[Collected data]

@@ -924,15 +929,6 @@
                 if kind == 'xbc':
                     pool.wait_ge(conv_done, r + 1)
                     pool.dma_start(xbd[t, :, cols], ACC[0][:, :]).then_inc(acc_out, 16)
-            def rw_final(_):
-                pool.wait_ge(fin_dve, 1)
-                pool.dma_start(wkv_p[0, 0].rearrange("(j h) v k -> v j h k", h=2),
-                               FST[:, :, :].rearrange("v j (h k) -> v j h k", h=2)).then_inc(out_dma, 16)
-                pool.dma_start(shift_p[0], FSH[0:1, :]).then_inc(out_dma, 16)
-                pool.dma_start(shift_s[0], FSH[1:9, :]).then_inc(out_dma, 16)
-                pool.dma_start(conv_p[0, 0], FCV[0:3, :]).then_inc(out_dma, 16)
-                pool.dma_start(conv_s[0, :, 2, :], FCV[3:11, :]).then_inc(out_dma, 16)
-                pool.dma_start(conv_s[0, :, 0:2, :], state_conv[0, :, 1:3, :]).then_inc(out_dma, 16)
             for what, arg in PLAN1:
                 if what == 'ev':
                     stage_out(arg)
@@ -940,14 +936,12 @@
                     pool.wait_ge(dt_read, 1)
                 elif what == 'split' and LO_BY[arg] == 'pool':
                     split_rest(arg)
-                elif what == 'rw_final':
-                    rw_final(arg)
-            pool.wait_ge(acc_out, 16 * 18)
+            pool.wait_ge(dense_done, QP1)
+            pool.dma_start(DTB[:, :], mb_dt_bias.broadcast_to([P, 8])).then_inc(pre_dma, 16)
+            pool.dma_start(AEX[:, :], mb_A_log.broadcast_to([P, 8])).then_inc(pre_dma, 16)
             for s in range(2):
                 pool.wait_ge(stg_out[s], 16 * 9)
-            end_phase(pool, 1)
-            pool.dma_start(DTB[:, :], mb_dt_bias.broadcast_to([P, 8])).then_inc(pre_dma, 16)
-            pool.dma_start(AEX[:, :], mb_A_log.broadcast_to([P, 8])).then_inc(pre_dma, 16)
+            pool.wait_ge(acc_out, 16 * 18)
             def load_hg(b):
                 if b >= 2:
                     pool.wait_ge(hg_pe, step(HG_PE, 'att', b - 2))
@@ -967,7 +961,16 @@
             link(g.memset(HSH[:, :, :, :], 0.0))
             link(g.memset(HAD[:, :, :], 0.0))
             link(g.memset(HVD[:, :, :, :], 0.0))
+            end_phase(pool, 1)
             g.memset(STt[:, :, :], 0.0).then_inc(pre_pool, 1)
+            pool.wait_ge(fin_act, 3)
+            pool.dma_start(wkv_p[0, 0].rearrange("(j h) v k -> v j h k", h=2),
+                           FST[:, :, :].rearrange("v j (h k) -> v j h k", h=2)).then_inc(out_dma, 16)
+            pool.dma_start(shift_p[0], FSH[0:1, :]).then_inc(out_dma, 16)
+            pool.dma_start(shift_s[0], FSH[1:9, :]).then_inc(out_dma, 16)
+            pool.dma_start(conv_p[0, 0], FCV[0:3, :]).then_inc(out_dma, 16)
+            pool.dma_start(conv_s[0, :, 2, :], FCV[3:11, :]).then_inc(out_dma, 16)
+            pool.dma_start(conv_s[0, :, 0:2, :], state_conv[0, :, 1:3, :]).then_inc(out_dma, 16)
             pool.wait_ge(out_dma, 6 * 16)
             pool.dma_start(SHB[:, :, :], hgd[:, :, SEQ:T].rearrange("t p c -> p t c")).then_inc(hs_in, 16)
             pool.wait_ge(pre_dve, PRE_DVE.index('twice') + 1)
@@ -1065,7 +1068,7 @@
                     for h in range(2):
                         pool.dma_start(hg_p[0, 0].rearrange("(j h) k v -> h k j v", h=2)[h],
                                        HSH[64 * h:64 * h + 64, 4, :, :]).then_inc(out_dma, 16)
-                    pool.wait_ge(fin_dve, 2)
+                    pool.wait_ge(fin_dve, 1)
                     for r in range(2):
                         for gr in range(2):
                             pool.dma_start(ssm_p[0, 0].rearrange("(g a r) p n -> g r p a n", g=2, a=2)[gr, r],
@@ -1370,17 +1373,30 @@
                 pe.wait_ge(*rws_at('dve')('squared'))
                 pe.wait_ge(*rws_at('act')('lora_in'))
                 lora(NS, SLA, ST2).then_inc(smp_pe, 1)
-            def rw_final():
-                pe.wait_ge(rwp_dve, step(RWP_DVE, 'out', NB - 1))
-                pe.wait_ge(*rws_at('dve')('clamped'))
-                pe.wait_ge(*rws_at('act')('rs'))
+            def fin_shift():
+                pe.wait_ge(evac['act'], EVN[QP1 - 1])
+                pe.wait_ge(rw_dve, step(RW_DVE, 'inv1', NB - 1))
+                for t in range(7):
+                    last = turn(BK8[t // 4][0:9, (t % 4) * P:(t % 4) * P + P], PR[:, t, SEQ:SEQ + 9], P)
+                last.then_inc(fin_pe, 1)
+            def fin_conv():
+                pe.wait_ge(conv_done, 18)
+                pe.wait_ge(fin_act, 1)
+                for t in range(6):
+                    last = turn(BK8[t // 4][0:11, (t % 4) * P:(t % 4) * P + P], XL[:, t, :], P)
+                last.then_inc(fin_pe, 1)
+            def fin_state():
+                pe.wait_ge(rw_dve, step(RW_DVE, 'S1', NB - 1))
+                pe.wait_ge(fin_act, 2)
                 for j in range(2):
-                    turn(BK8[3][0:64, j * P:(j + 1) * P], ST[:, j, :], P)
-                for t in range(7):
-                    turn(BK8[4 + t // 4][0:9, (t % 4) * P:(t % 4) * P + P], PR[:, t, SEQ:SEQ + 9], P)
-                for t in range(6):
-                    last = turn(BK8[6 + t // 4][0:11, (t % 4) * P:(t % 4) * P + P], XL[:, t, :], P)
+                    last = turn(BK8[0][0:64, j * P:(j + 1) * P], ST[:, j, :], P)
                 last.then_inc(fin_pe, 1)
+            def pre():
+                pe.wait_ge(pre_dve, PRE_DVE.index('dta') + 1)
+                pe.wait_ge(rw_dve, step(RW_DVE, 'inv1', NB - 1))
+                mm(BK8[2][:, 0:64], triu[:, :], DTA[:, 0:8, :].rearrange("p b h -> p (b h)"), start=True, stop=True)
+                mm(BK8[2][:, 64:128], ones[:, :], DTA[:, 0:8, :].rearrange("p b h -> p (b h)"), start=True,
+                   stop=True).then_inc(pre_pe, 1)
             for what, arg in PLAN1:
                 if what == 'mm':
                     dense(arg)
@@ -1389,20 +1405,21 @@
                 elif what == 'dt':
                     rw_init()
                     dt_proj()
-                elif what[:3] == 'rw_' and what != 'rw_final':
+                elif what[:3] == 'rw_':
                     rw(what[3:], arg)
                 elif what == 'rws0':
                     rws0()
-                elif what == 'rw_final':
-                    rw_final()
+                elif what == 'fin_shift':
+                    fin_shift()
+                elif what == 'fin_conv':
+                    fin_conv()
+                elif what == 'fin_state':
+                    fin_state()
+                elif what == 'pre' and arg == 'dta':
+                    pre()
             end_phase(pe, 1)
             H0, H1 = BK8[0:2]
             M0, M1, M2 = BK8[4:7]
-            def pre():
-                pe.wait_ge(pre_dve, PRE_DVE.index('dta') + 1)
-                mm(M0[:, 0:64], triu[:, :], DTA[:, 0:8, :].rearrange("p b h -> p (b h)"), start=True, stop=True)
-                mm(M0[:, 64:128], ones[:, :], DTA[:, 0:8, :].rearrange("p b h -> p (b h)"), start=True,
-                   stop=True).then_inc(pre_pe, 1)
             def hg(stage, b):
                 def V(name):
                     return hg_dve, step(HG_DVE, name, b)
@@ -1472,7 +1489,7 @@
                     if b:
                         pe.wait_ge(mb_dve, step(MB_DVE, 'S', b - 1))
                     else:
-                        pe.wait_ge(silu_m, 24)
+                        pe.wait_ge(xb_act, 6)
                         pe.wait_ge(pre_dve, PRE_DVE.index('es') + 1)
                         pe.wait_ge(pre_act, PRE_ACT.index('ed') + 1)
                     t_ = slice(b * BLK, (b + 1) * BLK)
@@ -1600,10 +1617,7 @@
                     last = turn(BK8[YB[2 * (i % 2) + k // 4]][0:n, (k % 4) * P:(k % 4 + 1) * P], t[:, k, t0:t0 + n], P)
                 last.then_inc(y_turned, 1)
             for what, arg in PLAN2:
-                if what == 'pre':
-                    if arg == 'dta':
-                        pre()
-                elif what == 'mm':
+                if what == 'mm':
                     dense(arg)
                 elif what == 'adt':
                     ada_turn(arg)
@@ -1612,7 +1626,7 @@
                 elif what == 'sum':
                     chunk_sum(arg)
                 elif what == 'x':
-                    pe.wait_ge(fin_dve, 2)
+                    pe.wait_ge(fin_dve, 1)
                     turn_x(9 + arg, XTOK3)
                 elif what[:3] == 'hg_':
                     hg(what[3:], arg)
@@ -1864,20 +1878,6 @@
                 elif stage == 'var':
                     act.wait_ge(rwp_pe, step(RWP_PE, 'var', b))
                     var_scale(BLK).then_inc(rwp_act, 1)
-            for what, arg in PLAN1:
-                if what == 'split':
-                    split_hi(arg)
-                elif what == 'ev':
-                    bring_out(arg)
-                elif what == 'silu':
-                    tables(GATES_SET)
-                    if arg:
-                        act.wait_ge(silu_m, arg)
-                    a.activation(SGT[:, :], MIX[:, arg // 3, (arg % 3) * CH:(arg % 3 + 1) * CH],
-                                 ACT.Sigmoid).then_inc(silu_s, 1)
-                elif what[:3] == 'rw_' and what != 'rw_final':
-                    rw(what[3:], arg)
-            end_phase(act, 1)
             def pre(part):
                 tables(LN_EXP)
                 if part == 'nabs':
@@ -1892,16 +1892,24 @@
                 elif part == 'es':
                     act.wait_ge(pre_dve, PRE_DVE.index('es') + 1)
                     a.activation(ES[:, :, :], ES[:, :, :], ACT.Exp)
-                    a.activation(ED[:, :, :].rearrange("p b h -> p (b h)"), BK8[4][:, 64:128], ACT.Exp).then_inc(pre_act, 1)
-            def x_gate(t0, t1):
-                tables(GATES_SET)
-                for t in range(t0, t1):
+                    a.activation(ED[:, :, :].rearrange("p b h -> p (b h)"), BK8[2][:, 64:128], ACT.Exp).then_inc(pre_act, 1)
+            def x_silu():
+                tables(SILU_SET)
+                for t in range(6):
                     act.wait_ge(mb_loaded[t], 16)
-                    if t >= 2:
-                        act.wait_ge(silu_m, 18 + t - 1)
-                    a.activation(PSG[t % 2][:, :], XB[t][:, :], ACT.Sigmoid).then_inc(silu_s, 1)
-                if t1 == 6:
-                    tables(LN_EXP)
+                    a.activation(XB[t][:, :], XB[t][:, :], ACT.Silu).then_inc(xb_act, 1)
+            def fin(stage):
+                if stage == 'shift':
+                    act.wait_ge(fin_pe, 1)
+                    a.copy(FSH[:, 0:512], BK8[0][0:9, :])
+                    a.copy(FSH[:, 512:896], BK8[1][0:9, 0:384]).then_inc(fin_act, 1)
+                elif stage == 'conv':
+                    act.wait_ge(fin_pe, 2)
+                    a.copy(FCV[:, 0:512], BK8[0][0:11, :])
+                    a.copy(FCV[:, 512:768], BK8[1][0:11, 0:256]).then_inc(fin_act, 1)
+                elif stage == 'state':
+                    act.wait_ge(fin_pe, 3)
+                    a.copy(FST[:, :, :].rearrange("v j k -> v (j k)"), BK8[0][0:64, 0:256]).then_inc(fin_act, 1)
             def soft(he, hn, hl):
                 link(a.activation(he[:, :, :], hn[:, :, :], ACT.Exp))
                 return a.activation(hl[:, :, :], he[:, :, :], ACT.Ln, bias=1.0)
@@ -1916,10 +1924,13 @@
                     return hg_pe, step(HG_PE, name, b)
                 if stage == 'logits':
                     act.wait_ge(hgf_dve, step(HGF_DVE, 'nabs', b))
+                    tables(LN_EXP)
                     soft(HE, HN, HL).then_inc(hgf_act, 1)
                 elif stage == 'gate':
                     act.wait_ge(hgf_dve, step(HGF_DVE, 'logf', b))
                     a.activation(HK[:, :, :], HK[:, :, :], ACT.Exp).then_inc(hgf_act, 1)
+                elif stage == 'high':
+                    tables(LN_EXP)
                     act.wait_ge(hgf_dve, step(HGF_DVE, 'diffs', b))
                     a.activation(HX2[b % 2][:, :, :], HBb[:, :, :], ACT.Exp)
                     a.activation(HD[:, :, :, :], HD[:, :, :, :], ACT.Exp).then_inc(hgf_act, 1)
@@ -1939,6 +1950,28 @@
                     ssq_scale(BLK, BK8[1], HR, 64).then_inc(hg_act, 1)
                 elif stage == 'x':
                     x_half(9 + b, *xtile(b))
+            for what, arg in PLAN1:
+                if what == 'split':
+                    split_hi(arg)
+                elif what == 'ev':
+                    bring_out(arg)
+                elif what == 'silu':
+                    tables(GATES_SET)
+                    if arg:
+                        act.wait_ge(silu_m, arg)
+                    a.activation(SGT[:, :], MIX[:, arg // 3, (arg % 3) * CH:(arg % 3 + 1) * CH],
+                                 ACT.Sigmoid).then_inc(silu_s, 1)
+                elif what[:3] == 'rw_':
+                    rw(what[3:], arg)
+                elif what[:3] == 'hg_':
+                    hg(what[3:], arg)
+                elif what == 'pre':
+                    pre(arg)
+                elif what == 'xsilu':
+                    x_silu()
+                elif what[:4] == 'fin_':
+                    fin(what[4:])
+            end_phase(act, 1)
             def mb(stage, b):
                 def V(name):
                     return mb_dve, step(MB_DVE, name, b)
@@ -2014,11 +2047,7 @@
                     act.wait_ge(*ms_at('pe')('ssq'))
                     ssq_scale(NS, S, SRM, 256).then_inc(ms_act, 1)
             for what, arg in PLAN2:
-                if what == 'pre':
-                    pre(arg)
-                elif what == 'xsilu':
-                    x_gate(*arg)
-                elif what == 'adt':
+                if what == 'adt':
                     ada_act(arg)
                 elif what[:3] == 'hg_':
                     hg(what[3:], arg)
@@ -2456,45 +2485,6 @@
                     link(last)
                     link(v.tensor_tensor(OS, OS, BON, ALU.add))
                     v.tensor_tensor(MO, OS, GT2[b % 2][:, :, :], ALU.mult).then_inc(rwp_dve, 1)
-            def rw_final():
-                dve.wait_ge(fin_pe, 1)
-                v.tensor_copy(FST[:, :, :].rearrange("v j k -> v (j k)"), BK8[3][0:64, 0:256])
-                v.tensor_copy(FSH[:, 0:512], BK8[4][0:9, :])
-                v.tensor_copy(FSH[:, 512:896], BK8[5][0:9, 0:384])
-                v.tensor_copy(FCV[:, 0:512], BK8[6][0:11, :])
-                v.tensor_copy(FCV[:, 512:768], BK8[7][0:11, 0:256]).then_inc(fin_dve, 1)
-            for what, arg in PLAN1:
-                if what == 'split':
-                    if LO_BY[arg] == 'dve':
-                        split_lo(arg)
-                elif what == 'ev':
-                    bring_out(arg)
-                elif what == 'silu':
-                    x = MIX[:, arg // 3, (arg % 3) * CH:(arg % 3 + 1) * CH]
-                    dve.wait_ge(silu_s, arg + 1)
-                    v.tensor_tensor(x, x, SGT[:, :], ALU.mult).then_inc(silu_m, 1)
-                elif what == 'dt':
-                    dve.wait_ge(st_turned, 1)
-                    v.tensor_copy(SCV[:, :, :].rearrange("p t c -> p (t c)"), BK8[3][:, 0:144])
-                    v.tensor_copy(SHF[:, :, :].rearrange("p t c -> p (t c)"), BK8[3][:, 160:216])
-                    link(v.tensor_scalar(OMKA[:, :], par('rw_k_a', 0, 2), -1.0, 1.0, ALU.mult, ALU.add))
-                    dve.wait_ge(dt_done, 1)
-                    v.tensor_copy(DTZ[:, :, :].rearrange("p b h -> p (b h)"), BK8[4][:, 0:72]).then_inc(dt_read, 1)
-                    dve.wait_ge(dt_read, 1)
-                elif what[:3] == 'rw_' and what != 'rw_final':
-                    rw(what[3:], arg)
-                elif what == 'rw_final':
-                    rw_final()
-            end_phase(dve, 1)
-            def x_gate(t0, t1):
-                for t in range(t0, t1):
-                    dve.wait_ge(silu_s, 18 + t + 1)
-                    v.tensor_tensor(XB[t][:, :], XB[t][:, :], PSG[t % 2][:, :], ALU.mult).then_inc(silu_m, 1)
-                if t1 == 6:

* [What you are asked to do]: Please list every line of the records that contains "part".

* [Your response]:
             def pre(part):
                 if part == 'nabs':
                 elif part == 'es':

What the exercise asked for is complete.